Content starts

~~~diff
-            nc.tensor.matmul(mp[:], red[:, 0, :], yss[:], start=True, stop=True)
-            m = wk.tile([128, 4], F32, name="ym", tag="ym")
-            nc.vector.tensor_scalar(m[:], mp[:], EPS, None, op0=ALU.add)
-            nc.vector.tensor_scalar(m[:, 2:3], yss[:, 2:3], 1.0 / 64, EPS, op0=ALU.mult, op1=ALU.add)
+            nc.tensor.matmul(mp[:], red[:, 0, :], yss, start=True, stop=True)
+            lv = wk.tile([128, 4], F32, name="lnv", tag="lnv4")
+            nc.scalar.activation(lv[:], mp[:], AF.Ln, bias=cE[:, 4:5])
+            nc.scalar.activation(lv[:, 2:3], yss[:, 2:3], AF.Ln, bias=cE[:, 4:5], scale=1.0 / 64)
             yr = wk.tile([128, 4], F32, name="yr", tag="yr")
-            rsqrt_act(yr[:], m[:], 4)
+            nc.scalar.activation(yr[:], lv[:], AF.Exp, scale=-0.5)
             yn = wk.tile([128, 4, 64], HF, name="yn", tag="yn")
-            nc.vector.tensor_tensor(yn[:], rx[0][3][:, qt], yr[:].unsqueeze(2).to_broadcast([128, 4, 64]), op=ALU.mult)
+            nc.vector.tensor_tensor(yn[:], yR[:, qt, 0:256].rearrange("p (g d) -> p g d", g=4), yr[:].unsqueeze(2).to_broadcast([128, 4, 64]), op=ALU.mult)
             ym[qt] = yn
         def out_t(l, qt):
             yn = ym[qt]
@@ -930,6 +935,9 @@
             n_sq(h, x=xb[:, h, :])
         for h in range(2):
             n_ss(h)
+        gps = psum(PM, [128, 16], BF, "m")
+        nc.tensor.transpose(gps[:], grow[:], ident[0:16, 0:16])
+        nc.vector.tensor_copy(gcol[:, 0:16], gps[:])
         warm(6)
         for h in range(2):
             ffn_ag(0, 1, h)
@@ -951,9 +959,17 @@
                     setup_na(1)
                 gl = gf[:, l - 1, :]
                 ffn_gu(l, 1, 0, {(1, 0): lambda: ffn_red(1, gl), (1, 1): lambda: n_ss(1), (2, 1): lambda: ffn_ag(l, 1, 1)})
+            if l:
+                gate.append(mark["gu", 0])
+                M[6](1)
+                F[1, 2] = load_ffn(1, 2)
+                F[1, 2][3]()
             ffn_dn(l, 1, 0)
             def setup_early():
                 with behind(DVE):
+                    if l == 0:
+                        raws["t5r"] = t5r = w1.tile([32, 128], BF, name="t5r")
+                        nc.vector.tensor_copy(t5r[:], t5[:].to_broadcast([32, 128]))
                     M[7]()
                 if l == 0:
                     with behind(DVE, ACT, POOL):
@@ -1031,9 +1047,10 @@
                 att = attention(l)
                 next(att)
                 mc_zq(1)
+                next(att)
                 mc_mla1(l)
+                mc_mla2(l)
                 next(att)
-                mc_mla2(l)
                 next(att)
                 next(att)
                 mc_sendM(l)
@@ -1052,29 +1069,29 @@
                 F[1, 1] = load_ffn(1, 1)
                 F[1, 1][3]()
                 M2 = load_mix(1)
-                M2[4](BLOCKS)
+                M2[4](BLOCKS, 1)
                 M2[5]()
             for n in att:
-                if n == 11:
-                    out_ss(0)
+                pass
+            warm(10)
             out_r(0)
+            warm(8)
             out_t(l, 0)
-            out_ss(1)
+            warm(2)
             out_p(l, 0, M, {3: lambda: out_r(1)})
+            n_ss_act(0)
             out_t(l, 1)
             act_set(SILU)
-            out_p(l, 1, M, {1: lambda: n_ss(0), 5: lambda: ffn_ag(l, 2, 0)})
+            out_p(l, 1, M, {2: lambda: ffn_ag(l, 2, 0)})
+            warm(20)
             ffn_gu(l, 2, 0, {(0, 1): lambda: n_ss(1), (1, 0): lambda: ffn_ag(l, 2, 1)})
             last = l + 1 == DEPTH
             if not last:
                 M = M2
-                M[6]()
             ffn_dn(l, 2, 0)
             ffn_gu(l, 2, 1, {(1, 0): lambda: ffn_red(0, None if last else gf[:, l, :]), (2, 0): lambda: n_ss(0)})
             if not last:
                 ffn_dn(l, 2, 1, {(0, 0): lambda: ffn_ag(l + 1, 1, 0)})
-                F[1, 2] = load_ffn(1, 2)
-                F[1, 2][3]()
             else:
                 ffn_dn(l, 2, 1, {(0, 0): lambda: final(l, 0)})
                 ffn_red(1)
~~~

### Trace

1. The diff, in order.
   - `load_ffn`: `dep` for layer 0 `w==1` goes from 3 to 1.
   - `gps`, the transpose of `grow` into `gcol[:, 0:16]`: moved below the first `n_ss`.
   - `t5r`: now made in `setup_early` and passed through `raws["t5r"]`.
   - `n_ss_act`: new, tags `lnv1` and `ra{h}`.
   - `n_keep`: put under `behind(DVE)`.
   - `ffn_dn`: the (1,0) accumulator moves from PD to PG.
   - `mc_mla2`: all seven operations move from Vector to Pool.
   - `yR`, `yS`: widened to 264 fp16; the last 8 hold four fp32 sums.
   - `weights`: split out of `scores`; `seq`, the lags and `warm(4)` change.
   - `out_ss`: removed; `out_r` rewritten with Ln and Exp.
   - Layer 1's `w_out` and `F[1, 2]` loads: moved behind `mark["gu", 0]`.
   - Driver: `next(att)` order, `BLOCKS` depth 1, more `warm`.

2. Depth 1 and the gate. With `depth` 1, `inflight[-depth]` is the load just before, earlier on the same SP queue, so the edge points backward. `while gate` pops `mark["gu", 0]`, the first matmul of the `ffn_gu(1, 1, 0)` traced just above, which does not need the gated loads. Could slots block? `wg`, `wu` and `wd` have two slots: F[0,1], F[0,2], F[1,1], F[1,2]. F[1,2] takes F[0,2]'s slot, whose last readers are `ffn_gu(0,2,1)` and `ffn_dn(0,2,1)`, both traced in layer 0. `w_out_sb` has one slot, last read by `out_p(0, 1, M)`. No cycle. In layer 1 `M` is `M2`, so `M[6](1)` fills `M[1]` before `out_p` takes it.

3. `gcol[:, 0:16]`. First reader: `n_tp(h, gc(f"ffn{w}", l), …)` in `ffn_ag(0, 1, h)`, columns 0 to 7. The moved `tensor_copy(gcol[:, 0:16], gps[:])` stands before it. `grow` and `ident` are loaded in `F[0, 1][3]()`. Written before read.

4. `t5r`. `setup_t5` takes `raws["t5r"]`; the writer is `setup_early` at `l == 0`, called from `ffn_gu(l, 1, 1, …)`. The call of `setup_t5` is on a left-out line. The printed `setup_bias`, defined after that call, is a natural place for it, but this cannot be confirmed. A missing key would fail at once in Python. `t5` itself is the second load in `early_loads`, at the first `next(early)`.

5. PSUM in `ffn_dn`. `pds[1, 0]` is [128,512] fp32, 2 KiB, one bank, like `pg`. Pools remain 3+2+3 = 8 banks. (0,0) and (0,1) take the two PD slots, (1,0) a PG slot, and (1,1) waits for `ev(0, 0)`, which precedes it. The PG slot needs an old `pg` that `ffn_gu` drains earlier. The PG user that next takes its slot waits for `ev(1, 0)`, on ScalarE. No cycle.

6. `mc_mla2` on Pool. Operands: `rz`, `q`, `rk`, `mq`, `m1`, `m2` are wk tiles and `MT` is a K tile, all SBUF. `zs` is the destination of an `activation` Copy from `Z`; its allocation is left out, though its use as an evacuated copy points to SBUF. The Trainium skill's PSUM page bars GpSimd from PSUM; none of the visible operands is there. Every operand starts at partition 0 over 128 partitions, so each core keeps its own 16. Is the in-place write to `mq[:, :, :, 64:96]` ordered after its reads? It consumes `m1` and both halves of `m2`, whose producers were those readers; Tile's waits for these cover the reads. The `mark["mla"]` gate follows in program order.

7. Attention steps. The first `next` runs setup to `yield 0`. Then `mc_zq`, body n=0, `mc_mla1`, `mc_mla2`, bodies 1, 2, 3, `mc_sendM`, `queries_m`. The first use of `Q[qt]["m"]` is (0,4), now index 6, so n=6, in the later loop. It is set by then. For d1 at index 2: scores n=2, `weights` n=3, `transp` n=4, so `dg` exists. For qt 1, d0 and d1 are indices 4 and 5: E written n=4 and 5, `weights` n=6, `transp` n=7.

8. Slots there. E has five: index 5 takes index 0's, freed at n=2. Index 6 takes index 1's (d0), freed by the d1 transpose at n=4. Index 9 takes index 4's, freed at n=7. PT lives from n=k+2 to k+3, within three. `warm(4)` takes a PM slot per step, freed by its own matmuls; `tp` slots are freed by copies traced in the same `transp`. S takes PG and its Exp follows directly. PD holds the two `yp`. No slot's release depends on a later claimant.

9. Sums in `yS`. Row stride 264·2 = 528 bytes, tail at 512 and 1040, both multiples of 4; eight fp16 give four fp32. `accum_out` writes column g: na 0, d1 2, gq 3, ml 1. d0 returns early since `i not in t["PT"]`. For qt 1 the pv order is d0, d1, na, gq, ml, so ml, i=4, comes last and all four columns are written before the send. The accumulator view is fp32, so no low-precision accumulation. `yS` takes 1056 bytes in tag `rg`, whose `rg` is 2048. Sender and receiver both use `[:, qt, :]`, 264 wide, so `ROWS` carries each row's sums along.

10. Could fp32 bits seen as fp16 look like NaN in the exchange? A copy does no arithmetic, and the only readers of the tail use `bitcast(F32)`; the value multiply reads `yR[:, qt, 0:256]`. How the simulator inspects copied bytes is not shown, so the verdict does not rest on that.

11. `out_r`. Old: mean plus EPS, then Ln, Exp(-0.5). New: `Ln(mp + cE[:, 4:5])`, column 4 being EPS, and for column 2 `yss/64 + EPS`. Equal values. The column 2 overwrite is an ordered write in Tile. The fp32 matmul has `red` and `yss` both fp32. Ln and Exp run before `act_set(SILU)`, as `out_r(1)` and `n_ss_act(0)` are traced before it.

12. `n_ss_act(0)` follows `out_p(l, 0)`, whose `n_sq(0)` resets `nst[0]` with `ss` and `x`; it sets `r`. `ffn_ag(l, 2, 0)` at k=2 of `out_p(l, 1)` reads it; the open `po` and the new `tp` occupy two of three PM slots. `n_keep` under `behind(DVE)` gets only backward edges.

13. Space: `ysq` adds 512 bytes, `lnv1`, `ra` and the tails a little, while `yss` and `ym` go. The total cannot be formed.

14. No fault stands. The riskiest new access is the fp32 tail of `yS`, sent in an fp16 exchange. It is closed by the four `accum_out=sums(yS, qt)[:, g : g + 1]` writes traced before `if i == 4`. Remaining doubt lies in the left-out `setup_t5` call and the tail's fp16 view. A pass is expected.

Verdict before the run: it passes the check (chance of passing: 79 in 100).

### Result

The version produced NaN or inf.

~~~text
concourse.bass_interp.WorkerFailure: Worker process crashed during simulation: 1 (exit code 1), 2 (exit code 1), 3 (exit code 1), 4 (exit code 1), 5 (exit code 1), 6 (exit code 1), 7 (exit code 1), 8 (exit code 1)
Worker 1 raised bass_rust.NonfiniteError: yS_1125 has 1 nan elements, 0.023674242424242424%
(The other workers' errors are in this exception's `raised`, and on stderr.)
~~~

Content ends

Among the records above, extract exactly the lines from the line with "split out of" to the line with "depth 1, more", both lines included, and leave out the rest.

   - `weights`: split out of `scores`; `seq`, the lags and `warm(4)` change.
   - `out_ss`: removed; `out_r` rewritten with Ln and Exp.
   - Layer 1's `w_out` and `F[1, 2]` loads: moved behind `mark["gu", 0]`.
   - Driver: `next(att)` order, `BLOCKS` depth 1, more `warm`.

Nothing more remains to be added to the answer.